* Aim of the task
Among the lines below, tally those holding the string "reads" and give the total only.

┌────────

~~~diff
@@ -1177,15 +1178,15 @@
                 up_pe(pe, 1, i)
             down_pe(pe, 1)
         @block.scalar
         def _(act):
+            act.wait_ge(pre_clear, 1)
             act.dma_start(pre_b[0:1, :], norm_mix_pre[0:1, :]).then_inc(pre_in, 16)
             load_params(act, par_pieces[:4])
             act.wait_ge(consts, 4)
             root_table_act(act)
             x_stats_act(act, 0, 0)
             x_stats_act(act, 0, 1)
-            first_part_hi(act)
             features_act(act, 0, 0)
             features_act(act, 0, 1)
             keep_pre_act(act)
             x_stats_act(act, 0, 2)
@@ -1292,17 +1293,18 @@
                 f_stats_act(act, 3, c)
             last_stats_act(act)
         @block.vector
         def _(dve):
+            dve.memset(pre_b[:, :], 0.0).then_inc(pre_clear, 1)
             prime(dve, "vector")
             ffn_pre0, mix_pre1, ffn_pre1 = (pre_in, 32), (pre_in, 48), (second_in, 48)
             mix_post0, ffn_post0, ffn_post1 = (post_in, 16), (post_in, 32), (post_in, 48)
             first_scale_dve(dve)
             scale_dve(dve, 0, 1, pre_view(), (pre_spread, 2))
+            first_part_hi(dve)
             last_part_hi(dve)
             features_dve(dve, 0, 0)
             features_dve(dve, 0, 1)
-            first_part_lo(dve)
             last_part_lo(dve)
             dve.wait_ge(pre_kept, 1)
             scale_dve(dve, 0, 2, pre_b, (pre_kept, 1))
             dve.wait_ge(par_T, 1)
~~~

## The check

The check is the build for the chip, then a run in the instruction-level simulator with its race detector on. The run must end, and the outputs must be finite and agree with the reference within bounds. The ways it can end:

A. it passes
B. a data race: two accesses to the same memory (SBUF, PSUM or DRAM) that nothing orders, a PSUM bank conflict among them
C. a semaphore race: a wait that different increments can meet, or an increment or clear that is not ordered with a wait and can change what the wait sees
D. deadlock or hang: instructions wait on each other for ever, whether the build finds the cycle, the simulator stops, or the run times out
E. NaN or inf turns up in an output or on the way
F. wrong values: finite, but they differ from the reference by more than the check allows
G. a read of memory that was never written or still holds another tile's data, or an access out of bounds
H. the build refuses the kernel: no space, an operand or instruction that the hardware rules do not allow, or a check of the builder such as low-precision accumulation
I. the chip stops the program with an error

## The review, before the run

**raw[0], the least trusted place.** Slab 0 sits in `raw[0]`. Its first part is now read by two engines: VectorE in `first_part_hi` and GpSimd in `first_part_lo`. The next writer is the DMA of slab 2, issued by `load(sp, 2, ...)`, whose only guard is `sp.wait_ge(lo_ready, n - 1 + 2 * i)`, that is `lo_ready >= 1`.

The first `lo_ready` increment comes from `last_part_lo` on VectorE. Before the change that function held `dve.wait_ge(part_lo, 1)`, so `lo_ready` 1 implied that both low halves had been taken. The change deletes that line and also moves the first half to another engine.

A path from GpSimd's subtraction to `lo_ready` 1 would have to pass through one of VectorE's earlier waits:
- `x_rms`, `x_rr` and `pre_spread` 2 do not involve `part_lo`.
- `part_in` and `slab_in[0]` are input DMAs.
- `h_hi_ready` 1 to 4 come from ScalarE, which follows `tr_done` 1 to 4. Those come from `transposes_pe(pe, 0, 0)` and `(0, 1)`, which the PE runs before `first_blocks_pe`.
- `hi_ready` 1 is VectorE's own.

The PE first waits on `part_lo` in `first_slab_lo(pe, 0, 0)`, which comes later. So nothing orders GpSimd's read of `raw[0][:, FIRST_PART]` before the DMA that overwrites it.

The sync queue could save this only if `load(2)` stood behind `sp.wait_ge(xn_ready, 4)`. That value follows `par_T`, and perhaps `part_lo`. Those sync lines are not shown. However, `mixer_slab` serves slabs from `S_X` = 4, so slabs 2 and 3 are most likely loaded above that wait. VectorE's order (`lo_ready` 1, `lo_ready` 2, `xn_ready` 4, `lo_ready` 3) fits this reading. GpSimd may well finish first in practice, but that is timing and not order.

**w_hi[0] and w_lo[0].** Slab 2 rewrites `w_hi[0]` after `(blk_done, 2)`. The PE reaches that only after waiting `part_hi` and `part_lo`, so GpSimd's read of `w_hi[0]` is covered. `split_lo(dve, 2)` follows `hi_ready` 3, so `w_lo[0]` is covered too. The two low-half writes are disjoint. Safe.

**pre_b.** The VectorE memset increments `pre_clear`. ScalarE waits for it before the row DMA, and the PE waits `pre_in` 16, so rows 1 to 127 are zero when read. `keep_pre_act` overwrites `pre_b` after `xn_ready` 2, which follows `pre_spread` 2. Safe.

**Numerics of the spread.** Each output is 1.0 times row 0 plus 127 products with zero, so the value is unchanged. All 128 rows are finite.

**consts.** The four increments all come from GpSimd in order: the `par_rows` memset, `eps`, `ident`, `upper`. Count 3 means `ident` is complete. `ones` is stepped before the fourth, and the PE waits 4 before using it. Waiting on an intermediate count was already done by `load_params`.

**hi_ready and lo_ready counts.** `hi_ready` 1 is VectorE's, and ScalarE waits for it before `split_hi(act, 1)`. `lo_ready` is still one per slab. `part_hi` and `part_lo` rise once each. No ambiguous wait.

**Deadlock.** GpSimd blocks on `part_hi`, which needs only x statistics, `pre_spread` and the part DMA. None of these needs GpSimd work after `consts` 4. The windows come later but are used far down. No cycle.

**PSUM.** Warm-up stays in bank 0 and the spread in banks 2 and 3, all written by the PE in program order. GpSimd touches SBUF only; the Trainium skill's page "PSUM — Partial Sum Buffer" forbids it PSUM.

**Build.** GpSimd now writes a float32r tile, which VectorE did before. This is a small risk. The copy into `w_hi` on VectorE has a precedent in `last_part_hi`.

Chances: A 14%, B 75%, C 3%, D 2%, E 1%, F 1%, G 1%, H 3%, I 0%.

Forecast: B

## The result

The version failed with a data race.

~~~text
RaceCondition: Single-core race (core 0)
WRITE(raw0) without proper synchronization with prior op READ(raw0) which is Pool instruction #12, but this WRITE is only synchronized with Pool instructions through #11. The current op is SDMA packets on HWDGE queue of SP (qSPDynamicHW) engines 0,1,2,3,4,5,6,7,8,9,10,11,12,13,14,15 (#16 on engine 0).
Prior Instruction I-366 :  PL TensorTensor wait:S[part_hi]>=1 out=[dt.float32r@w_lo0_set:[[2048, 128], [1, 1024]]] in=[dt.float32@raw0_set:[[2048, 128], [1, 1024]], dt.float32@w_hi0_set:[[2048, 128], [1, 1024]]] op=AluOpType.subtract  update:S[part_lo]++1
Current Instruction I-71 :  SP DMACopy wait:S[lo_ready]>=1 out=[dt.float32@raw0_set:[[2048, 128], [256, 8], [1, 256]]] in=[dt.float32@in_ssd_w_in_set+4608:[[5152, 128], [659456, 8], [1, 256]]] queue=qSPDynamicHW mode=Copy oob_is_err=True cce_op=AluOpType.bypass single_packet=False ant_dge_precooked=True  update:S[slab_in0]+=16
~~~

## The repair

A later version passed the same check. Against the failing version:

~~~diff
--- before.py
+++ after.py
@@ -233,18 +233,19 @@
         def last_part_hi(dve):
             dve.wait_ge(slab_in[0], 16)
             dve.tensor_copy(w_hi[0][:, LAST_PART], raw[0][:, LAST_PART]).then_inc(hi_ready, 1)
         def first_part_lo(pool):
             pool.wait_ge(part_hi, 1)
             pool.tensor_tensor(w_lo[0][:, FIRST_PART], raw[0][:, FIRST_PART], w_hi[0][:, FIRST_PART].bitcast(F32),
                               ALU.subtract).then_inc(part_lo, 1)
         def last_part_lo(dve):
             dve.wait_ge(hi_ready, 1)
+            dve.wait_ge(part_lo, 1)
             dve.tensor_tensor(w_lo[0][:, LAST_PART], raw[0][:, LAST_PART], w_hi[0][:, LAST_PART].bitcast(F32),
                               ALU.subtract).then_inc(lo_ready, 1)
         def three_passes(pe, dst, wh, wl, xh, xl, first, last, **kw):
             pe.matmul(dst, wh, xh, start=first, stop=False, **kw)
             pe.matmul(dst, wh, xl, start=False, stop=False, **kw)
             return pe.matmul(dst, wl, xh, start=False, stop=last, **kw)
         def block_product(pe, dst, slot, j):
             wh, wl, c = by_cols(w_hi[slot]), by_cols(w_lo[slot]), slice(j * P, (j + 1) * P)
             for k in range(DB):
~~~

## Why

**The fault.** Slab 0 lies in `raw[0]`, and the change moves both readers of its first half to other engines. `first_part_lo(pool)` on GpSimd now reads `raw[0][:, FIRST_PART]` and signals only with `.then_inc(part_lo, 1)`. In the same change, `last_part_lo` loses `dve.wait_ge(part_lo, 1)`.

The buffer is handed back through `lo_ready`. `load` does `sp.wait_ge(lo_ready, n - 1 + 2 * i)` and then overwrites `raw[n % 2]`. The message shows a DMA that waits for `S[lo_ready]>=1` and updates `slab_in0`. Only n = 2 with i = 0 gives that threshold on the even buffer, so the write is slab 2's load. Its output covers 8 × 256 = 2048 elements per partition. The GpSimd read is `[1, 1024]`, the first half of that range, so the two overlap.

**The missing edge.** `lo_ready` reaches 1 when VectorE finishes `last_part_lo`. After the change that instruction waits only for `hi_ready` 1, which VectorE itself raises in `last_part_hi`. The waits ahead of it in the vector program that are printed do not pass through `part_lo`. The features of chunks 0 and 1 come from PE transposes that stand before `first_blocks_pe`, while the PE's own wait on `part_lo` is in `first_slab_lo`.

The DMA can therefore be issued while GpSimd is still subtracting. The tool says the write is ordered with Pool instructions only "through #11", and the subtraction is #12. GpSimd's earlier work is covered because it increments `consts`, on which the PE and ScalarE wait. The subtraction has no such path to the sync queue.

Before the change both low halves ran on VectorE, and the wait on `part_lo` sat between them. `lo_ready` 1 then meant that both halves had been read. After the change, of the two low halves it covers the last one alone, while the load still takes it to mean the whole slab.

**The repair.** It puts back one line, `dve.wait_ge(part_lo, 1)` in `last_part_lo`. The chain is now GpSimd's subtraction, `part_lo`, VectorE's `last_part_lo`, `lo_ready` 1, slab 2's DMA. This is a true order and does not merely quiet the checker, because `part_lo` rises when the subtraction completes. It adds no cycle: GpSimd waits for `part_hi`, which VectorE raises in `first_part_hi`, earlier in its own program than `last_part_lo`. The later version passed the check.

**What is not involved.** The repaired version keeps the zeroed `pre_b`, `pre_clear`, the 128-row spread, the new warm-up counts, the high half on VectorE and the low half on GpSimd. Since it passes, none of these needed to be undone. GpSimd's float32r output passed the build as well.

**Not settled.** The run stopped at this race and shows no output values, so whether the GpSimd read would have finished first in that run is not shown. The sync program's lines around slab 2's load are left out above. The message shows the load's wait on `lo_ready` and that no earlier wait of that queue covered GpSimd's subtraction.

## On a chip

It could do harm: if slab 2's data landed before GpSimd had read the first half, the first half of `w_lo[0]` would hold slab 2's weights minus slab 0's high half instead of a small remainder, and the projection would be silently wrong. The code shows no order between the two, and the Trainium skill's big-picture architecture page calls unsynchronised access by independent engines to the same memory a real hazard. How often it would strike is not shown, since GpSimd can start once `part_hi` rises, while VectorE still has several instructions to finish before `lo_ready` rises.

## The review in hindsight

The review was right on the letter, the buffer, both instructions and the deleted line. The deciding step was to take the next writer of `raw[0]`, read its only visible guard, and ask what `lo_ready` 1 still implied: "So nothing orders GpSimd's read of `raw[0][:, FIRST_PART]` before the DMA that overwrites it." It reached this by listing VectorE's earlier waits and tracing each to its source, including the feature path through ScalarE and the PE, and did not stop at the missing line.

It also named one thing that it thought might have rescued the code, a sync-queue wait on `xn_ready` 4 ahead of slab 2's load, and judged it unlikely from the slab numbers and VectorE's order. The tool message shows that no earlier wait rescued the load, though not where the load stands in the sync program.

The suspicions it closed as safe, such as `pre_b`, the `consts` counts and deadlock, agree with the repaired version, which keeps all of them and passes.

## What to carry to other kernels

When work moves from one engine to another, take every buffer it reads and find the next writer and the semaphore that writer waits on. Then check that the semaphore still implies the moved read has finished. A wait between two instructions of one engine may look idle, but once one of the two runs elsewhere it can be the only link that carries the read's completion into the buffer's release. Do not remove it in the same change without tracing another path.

└────────

* Answer for the task
2